[THE DATA — start]
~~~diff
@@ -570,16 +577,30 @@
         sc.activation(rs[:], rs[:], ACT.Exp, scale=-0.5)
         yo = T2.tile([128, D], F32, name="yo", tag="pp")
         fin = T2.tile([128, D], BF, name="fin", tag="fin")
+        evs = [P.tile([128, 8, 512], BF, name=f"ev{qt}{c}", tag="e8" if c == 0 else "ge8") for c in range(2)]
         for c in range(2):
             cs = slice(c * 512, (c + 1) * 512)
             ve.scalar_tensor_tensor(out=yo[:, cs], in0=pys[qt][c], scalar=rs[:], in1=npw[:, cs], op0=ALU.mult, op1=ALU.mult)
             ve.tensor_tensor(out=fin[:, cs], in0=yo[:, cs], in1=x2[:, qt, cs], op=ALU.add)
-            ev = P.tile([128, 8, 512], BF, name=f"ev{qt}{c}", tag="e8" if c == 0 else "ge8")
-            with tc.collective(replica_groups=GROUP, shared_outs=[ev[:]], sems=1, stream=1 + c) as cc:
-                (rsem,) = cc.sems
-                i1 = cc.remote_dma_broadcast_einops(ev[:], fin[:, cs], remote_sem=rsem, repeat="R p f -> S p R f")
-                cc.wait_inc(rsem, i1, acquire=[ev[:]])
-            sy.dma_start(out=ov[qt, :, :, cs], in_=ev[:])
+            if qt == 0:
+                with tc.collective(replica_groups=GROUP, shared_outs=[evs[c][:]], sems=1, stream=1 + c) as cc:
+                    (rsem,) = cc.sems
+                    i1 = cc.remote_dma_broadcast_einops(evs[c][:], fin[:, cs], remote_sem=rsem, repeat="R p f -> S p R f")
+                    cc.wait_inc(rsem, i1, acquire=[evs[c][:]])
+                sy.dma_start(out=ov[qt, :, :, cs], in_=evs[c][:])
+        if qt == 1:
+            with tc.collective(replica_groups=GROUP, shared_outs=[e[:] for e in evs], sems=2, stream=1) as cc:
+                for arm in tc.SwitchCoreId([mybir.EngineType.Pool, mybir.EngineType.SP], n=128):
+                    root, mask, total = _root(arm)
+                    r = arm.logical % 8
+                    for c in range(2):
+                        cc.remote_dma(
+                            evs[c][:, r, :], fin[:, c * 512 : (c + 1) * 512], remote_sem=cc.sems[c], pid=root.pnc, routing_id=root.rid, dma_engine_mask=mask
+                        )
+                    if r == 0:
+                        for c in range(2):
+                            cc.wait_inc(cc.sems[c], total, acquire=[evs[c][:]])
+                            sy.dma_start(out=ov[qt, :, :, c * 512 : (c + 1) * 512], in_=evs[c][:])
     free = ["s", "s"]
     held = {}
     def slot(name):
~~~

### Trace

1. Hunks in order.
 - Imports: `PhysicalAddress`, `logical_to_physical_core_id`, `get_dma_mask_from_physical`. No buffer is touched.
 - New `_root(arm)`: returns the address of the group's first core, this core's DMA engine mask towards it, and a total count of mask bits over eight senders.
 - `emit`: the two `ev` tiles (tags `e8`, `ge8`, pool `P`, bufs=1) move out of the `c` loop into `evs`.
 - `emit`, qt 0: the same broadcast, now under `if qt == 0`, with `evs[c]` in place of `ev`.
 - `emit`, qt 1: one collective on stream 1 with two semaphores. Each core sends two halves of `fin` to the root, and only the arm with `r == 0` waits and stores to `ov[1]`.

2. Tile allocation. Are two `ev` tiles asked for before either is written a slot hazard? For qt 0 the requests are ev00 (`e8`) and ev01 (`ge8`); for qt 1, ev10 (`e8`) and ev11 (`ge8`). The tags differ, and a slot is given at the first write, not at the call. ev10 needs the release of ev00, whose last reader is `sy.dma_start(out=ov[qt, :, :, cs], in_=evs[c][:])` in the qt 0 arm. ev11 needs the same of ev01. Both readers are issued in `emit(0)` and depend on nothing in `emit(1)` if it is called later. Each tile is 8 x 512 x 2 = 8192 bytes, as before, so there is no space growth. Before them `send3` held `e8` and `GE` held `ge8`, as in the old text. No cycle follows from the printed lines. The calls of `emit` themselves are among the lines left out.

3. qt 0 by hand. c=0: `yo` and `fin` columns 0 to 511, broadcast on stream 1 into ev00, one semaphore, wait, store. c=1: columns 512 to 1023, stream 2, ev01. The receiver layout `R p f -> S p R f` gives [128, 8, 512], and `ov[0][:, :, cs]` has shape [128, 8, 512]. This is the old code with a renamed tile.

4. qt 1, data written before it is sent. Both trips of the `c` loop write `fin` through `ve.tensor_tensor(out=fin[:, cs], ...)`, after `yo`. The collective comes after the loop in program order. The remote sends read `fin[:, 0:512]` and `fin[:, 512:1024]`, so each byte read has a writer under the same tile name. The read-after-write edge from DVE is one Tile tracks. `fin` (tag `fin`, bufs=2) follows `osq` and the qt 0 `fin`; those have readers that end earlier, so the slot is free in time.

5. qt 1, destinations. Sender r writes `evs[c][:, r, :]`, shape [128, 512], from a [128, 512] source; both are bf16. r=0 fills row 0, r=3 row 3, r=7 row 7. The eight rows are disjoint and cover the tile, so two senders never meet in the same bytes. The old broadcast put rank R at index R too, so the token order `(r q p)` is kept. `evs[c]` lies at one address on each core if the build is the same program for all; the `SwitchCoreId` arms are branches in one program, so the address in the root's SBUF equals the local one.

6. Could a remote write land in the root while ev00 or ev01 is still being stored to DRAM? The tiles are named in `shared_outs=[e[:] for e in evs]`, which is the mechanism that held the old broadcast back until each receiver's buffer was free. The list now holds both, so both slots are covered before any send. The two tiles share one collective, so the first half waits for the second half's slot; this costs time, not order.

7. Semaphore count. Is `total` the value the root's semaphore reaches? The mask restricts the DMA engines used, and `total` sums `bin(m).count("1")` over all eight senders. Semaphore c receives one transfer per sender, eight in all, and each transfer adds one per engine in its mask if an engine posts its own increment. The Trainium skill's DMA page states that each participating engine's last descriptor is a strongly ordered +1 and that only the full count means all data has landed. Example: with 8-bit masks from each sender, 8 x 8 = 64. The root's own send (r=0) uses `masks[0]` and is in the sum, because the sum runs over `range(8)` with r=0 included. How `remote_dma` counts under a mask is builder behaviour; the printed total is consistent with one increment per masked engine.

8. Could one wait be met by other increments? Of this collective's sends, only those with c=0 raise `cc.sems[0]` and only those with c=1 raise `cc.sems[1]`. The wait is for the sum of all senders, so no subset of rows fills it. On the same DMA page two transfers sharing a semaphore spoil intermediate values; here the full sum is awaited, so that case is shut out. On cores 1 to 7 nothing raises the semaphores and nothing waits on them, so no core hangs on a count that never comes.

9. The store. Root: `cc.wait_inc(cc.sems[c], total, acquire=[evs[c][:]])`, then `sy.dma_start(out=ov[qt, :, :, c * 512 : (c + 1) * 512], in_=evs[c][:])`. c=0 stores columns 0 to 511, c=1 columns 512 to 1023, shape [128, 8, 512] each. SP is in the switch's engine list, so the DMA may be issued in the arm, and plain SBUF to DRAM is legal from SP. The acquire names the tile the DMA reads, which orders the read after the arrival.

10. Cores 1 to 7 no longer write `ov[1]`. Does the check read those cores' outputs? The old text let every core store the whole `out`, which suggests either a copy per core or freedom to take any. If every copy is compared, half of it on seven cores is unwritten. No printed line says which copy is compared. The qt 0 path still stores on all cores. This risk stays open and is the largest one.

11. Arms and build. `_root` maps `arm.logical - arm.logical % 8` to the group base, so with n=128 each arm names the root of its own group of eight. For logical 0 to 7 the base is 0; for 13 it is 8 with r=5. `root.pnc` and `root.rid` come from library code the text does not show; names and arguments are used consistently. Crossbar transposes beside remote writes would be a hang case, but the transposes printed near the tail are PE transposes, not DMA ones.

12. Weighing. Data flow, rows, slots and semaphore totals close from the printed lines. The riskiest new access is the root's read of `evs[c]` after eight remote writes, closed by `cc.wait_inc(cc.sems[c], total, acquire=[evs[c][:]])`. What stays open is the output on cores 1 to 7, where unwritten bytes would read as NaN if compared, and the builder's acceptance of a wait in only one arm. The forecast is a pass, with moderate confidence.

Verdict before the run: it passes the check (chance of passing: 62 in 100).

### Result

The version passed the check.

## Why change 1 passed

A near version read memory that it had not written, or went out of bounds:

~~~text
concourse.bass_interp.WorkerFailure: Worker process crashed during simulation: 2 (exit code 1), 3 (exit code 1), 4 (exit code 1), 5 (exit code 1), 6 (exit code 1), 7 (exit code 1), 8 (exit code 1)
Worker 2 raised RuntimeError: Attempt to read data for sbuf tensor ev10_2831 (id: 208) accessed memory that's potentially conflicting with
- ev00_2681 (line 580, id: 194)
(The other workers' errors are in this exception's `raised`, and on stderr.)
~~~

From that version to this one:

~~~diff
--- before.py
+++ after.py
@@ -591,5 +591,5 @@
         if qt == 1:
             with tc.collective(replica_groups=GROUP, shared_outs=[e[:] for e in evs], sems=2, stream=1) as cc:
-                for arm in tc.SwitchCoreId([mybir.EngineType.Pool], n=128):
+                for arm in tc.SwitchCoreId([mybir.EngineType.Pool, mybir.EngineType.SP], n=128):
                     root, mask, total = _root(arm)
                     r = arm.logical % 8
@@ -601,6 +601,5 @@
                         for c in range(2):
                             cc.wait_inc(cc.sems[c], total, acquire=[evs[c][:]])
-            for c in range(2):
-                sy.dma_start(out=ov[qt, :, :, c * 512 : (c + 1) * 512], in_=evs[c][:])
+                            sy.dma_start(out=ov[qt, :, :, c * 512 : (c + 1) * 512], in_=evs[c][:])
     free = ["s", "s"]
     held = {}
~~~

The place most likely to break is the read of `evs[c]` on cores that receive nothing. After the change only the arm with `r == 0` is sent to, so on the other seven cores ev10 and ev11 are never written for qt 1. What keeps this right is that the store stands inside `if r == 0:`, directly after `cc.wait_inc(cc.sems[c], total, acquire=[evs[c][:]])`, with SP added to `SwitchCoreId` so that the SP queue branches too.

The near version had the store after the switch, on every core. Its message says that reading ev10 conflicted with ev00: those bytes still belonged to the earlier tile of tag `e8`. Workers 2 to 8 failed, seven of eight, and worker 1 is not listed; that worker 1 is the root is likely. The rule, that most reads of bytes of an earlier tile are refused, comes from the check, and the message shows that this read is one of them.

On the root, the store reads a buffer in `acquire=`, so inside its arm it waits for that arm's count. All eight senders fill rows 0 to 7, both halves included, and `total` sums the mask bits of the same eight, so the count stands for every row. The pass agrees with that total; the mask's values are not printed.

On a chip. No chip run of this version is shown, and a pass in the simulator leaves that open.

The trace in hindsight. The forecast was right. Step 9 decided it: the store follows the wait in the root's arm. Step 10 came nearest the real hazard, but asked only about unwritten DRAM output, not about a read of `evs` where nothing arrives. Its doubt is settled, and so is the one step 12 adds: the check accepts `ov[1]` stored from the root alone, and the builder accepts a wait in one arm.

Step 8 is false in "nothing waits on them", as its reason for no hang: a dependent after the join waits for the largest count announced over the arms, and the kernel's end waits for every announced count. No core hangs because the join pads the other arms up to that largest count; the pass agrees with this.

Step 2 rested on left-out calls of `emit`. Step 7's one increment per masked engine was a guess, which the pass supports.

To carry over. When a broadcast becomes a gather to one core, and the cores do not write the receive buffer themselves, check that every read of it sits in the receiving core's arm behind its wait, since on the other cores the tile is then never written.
[THE DATA — finish]
Filter the entries above down to the lines that contain the word "either".

◆ RESPONSE AREA:
2. Tile allocation. Are two `ev` tiles asked for before either is written a slot hazard? For qt 0 the requests are ev00 (`e8`) and ev01 (`ge8`); for qt 1, ev10 (`e8`) and ev11 (`ge8`). The tags differ, and a slot is given at the first write, not at the call. ev10 needs the release of ev00, whose last reader is `sy.dma_start(out=ov[qt, :, :, cs], in_=evs[c][:])` in the qt 0 arm. ev11 needs the same of ev01. Both readers are issued in `emit(0)` and depend on nothing in `emit(1)` if it is called later. Each tile is 8 x 512 x 2 = 8192 bytes, as before, so there is no space growth. Before them `send3` held `e8` and `GE` held `ge8`, as in the old text. No cycle follows from the printed lines. The calls of `emit` themselves are among the lines left out.
10. Cores 1 to 7 no longer write `ov[1]`. Does the check read those cores' outputs? The old text let every core store the whole `out`, which suggests either a copy per core or freedom to take any. If every copy is compared, half of it on seven cores is unwritten. No printed line says which copy is compared. The qt 0 path still stores on all cores. This risk stays open and is the largest one.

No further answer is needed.